• **TASK PROMPT**:
Within the listing below, the lines to output run from the one containing "From the reference" through the one containing "nrm(ks[3], (DEPTH, D_MODEL, D_FF), D_MODEL"; copy them exactly and nothing else.

• **GIVEN INFORMATION**:

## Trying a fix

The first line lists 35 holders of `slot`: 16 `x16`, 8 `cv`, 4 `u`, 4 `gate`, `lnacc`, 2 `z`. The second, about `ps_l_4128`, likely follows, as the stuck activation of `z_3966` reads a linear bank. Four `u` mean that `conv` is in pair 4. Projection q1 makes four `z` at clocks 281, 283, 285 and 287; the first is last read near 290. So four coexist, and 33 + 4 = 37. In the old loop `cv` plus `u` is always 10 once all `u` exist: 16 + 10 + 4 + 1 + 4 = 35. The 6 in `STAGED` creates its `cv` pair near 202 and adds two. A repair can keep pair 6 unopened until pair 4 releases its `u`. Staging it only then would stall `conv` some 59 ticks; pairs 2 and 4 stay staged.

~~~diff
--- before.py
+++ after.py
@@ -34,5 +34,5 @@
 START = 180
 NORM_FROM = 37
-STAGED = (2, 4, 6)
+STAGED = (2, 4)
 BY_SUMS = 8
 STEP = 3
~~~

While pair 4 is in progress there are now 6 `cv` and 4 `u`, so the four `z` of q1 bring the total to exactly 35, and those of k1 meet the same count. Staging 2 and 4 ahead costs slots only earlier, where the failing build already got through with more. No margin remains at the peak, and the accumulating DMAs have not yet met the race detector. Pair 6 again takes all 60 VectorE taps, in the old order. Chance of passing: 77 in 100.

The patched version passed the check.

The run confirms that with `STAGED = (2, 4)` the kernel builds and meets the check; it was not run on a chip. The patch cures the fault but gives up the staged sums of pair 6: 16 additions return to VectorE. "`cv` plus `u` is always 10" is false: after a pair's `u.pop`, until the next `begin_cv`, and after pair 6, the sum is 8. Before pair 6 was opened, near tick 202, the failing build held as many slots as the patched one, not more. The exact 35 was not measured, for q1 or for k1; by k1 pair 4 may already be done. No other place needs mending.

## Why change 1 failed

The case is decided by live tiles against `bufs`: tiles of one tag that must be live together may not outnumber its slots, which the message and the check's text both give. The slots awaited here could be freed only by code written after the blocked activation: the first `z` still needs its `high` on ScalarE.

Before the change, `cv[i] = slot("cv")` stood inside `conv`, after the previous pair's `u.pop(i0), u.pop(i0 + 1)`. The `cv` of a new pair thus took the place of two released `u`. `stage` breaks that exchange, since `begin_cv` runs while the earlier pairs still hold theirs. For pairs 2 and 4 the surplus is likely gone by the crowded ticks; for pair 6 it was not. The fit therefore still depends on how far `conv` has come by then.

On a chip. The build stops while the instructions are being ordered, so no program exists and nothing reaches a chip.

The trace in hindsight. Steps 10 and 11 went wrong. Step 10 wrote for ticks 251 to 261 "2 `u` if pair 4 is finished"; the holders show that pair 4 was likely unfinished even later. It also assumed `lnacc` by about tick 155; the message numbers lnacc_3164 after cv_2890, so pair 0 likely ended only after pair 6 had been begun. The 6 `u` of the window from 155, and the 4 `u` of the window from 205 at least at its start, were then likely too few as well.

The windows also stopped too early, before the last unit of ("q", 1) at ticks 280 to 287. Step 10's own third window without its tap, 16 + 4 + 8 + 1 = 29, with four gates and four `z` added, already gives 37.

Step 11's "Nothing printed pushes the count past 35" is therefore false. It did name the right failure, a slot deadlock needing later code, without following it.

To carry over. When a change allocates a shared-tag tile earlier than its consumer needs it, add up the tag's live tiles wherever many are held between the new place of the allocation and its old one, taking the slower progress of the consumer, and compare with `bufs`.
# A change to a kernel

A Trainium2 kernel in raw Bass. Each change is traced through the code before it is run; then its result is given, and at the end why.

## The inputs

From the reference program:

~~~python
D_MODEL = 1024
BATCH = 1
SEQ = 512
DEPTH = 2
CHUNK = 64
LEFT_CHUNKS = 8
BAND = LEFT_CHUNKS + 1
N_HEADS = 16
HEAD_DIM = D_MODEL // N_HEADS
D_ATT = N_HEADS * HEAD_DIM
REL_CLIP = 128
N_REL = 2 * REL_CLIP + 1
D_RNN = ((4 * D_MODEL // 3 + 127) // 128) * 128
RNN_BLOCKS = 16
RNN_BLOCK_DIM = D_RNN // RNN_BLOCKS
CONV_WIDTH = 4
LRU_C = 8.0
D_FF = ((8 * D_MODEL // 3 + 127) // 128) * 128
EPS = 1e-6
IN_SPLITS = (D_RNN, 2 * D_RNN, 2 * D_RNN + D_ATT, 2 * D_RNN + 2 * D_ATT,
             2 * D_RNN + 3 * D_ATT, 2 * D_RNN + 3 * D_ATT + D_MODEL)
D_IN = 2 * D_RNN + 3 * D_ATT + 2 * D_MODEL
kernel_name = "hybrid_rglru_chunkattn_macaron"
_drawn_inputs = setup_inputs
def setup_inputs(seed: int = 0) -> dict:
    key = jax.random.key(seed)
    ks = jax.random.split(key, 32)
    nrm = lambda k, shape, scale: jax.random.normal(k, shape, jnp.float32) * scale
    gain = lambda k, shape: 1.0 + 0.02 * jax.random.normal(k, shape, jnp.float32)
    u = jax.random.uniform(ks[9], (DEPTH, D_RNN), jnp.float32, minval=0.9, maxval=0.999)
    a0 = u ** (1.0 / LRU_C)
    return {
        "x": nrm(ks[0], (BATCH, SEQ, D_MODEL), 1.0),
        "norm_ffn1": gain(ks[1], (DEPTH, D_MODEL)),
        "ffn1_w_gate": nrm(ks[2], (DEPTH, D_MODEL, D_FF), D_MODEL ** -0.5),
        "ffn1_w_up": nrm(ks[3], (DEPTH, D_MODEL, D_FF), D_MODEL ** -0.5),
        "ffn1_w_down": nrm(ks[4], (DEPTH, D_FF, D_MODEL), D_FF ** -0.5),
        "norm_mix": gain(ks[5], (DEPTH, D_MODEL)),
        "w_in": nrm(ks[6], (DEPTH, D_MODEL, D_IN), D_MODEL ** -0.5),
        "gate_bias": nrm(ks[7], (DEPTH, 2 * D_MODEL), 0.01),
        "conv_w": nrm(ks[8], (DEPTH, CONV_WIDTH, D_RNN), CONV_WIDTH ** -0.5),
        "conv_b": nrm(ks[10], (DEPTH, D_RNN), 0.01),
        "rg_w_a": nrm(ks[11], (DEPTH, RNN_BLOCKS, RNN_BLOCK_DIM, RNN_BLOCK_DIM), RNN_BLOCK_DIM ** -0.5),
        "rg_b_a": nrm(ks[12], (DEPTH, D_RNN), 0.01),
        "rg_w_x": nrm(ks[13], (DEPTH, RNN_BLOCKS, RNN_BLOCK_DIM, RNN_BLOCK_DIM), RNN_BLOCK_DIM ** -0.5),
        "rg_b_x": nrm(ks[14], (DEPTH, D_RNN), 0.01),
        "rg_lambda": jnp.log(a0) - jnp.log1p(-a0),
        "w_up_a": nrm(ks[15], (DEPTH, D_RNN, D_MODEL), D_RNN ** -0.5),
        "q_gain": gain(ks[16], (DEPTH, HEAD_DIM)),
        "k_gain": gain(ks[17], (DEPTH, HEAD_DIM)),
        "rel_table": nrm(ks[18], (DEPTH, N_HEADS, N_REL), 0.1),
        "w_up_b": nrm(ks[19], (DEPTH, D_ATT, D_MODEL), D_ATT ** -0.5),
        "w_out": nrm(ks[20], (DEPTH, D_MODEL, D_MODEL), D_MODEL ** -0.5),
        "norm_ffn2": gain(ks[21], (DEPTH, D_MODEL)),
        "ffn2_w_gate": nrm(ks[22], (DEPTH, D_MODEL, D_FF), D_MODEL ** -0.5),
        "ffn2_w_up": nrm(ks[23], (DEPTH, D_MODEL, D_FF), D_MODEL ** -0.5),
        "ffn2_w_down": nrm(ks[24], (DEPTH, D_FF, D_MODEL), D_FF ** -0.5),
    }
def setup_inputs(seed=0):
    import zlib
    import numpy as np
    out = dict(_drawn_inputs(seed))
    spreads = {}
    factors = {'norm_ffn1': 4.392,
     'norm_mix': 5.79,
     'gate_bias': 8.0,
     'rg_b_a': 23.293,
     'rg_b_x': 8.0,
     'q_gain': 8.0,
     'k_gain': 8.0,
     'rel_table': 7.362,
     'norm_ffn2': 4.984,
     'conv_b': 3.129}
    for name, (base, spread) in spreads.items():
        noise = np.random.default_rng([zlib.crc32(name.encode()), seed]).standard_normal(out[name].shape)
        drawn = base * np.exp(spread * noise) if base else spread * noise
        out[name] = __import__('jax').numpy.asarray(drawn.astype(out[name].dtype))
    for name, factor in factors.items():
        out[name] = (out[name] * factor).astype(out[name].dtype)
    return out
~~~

• **SOLUTION**:
From the reference program:

~~~python
D_MODEL = 1024
BATCH = 1
SEQ = 512
DEPTH = 2
CHUNK = 64
LEFT_CHUNKS = 8
BAND = LEFT_CHUNKS + 1
N_HEADS = 16
HEAD_DIM = D_MODEL // N_HEADS
D_ATT = N_HEADS * HEAD_DIM
REL_CLIP = 128
N_REL = 2 * REL_CLIP + 1
D_RNN = ((4 * D_MODEL // 3 + 127) // 128) * 128
RNN_BLOCKS = 16
RNN_BLOCK_DIM = D_RNN // RNN_BLOCKS
CONV_WIDTH = 4
LRU_C = 8.0
D_FF = ((8 * D_MODEL // 3 + 127) // 128) * 128
EPS = 1e-6
IN_SPLITS = (D_RNN, 2 * D_RNN, 2 * D_RNN + D_ATT, 2 * D_RNN + 2 * D_ATT,
             2 * D_RNN + 3 * D_ATT, 2 * D_RNN + 3 * D_ATT + D_MODEL)
D_IN = 2 * D_RNN + 3 * D_ATT + 2 * D_MODEL
kernel_name = "hybrid_rglru_chunkattn_macaron"
_drawn_inputs = setup_inputs
def setup_inputs(seed: int = 0) -> dict:
    key = jax.random.key(seed)
    ks = jax.random.split(key, 32)
    nrm = lambda k, shape, scale: jax.random.normal(k, shape, jnp.float32) * scale
    gain = lambda k, shape: 1.0 + 0.02 * jax.random.normal(k, shape, jnp.float32)
    u = jax.random.uniform(ks[9], (DEPTH, D_RNN), jnp.float32, minval=0.9, maxval=0.999)
    a0 = u ** (1.0 / LRU_C)
    return {
        "x": nrm(ks[0], (BATCH, SEQ, D_MODEL), 1.0),
        "norm_ffn1": gain(ks[1], (DEPTH, D_MODEL)),
        "ffn1_w_gate": nrm(ks[2], (DEPTH, D_MODEL, D_FF), D_MODEL ** -0.5),
        "ffn1_w_up": nrm(ks[3], (DEPTH, D_MODEL, D_FF), D_MODEL ** -0.5),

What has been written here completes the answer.